* EXERCISE PROMPT *
The lines wanted are those in the data below that include "followed".

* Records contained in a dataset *

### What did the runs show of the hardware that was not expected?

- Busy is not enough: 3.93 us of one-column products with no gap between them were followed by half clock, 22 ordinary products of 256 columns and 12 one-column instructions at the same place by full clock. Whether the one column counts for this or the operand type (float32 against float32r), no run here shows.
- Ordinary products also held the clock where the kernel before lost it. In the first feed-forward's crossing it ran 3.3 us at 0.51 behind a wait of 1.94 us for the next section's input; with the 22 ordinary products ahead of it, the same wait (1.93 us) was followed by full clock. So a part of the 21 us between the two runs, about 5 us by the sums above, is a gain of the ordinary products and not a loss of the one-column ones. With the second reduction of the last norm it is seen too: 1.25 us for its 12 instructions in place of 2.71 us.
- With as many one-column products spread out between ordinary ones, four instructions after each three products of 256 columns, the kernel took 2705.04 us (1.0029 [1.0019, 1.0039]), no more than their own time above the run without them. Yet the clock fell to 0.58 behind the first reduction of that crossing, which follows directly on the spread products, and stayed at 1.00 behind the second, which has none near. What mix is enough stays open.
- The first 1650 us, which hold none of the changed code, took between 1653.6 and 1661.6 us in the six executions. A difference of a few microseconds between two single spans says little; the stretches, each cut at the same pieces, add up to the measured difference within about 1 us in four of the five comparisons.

* TASK RESULT *
- Busy is not enough: 3.93 us of one-column products with no gap between them were followed by half clock, 22 ordinary products of 256 columns and 12 one-column instructions at the same place by full clock. Whether the one column counts for this or the operand type (float32 against float32r), no run here shows.
- Ordinary products also held the clock where the kernel before lost it. In the first feed-forward's crossing it ran 3.3 us at 0.51 behind a wait of 1.94 us for the next section's input; with the 22 ordinary products ahead of it, the same wait (1.93 us) was followed by full clock. So a part of the 21 us between the two runs, about 5 us by the sums above, is a gain of the ordinary products and not a loss of the one-column ones. With the second reduction of the last norm it is seen too: 1.25 us for its 12 instructions in place of 2.71 us.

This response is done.